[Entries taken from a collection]
• • • • •
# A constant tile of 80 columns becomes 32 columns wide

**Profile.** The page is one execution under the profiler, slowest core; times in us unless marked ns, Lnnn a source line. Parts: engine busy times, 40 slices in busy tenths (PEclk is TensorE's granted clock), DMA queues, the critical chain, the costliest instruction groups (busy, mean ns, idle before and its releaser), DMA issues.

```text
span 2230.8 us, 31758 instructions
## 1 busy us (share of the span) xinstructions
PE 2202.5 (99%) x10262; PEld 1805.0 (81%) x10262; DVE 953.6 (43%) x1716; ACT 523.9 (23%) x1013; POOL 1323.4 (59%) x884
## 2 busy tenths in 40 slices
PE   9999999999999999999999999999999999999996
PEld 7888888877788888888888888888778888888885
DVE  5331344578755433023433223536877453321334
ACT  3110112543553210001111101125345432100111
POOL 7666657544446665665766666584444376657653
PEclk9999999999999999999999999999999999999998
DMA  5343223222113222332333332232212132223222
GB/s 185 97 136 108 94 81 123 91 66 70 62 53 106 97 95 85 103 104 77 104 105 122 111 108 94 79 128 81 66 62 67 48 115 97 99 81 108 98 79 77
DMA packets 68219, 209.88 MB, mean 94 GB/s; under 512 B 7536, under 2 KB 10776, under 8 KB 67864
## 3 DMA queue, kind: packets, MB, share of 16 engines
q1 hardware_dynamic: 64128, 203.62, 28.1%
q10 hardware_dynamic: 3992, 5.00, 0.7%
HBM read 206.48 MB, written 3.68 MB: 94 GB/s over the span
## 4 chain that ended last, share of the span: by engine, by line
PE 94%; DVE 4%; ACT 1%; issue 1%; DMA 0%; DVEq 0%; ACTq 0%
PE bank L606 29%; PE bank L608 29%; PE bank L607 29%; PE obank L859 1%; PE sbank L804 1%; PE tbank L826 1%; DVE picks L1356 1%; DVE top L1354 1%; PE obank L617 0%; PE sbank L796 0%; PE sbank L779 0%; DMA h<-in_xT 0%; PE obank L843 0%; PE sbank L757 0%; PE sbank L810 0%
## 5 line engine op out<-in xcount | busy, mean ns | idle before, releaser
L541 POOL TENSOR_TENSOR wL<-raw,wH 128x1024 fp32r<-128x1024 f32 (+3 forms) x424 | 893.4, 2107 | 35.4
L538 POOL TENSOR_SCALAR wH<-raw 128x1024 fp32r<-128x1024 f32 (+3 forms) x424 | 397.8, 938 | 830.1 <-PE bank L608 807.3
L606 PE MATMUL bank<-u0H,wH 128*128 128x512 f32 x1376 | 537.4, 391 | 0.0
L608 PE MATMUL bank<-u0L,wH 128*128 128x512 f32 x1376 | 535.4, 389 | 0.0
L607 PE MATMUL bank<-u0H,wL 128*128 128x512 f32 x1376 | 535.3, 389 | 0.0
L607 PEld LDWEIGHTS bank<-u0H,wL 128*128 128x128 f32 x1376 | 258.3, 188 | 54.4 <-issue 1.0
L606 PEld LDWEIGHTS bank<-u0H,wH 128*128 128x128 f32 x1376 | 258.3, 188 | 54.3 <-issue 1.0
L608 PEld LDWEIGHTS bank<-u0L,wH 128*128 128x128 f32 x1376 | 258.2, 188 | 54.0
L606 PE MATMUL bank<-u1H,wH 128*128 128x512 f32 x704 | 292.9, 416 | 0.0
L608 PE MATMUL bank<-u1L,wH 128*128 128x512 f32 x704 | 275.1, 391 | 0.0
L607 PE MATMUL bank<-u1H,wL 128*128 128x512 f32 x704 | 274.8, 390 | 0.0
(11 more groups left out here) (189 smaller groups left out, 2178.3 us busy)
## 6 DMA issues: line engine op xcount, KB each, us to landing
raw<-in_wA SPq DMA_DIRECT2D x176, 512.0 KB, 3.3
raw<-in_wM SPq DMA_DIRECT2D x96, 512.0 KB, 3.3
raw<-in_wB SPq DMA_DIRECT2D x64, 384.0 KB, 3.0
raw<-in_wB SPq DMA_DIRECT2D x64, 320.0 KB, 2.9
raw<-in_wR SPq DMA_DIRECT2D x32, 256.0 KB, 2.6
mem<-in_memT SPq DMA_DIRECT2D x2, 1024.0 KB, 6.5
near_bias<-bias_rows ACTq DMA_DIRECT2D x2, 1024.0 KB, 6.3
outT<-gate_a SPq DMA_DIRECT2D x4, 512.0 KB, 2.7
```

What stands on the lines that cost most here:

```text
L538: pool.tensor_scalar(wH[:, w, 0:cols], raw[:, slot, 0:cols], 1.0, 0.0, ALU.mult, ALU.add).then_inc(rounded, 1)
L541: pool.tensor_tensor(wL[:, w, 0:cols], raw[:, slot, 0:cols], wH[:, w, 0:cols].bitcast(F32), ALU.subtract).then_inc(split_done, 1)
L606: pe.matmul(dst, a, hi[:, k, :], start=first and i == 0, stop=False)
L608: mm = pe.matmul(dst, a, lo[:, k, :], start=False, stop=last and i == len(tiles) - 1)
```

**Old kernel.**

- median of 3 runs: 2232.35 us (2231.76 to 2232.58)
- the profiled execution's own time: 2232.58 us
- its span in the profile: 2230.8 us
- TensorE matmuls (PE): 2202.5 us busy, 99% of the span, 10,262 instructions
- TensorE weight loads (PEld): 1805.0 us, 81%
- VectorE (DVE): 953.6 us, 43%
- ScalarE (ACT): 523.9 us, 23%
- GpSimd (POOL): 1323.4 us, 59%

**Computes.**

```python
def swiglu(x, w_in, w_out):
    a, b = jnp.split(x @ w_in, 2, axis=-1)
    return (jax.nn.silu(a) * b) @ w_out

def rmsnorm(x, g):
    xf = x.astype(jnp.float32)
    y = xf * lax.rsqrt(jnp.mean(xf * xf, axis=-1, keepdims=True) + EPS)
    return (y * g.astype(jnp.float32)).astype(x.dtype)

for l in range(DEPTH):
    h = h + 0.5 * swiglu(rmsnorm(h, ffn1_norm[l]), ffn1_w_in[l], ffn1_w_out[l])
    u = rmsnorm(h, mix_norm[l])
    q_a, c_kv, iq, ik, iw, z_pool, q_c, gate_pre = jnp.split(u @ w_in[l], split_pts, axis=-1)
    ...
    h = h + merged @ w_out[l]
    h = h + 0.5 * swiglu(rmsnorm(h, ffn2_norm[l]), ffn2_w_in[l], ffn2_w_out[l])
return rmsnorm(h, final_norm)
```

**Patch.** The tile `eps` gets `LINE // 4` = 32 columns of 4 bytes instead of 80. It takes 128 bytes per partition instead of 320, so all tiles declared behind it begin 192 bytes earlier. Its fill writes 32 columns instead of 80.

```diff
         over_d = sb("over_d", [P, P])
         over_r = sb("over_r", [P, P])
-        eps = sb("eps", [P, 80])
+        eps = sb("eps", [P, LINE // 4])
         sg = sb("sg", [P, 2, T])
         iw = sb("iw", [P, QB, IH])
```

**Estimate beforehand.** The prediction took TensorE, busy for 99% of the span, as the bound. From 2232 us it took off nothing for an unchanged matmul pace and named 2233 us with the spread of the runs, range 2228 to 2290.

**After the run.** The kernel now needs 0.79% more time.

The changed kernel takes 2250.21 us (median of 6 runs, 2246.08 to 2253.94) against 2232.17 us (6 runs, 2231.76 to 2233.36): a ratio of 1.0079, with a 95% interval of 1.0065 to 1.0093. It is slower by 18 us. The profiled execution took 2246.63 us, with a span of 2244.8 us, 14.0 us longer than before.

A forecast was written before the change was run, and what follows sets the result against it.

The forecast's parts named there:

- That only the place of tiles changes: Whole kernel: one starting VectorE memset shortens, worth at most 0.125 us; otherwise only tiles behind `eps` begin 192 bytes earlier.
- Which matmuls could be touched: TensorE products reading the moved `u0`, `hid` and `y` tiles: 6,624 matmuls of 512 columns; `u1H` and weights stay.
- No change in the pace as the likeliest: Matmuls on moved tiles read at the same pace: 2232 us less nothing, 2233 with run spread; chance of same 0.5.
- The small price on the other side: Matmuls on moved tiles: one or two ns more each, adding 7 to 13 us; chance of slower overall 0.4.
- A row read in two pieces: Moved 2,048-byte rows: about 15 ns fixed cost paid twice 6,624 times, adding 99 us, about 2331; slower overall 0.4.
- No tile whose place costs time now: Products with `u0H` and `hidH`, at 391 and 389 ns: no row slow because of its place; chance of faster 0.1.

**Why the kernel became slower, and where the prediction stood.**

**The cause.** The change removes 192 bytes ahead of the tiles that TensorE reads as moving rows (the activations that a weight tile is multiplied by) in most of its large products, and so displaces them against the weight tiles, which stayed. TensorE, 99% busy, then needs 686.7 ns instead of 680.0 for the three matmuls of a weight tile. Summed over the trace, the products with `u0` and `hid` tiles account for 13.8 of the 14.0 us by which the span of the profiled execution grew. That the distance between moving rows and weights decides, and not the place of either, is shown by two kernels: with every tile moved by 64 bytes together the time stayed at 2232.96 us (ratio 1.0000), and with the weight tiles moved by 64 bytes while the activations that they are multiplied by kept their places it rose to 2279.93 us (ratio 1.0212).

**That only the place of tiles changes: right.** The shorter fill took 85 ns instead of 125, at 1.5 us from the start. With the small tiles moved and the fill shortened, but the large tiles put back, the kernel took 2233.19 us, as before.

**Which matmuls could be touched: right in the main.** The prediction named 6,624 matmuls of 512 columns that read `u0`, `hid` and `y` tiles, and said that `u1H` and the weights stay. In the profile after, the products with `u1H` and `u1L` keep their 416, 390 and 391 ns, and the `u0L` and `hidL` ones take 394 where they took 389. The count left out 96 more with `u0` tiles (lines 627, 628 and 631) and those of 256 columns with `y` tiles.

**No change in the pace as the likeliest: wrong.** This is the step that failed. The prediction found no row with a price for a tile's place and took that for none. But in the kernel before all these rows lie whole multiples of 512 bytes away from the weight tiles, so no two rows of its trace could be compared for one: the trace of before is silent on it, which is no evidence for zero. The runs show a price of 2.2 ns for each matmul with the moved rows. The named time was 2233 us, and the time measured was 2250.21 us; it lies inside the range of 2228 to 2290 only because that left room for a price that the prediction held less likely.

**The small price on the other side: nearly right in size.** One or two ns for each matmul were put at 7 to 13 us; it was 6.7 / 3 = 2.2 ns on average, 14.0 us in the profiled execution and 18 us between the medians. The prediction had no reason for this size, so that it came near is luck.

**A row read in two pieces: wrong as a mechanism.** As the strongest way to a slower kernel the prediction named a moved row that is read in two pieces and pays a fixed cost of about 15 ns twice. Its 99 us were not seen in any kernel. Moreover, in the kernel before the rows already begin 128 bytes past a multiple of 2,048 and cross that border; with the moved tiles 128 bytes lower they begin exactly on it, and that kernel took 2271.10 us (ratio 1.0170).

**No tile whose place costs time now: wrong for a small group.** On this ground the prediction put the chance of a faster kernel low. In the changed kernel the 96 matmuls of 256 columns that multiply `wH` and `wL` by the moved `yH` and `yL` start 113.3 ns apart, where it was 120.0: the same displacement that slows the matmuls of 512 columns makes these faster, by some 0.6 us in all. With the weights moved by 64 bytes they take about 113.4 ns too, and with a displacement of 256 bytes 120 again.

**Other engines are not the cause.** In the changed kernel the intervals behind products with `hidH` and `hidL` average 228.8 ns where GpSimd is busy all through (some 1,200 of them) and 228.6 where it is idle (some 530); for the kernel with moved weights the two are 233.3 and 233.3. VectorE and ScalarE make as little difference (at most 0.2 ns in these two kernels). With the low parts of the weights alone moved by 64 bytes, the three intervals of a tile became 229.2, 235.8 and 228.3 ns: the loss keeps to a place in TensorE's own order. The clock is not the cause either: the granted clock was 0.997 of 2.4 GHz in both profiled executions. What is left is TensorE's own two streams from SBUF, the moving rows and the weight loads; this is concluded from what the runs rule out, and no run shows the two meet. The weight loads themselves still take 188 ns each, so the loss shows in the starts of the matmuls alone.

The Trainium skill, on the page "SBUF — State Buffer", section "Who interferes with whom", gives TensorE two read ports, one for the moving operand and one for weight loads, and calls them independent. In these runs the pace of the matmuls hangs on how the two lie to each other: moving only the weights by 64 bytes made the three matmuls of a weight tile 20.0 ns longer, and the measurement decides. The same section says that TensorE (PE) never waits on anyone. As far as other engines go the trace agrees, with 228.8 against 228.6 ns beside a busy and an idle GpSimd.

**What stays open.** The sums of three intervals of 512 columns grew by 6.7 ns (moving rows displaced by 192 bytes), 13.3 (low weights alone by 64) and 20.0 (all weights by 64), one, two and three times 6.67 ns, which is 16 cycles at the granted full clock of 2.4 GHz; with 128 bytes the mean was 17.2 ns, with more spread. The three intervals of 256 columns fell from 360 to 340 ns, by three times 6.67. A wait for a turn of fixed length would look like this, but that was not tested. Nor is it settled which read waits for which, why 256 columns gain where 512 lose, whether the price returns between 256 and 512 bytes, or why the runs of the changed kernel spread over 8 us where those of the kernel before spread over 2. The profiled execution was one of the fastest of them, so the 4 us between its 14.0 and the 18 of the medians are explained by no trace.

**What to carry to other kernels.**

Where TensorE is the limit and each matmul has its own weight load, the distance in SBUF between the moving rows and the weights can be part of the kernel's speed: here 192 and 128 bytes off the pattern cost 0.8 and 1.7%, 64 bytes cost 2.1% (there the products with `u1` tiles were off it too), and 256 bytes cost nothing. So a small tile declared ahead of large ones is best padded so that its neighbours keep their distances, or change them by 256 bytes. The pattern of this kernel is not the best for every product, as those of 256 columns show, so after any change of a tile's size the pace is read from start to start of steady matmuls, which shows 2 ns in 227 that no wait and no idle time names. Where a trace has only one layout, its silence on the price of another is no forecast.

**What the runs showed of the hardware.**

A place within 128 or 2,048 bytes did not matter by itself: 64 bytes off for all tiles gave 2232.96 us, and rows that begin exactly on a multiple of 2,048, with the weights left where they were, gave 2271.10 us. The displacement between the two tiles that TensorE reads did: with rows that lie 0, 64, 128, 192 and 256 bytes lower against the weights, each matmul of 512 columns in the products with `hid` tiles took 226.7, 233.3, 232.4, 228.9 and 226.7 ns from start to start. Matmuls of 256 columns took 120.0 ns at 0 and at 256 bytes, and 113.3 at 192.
• • • • •
_Assignment_
What must be returned is a bare number, the count of lines in the entries holding the string "earlier".

_Task response_
2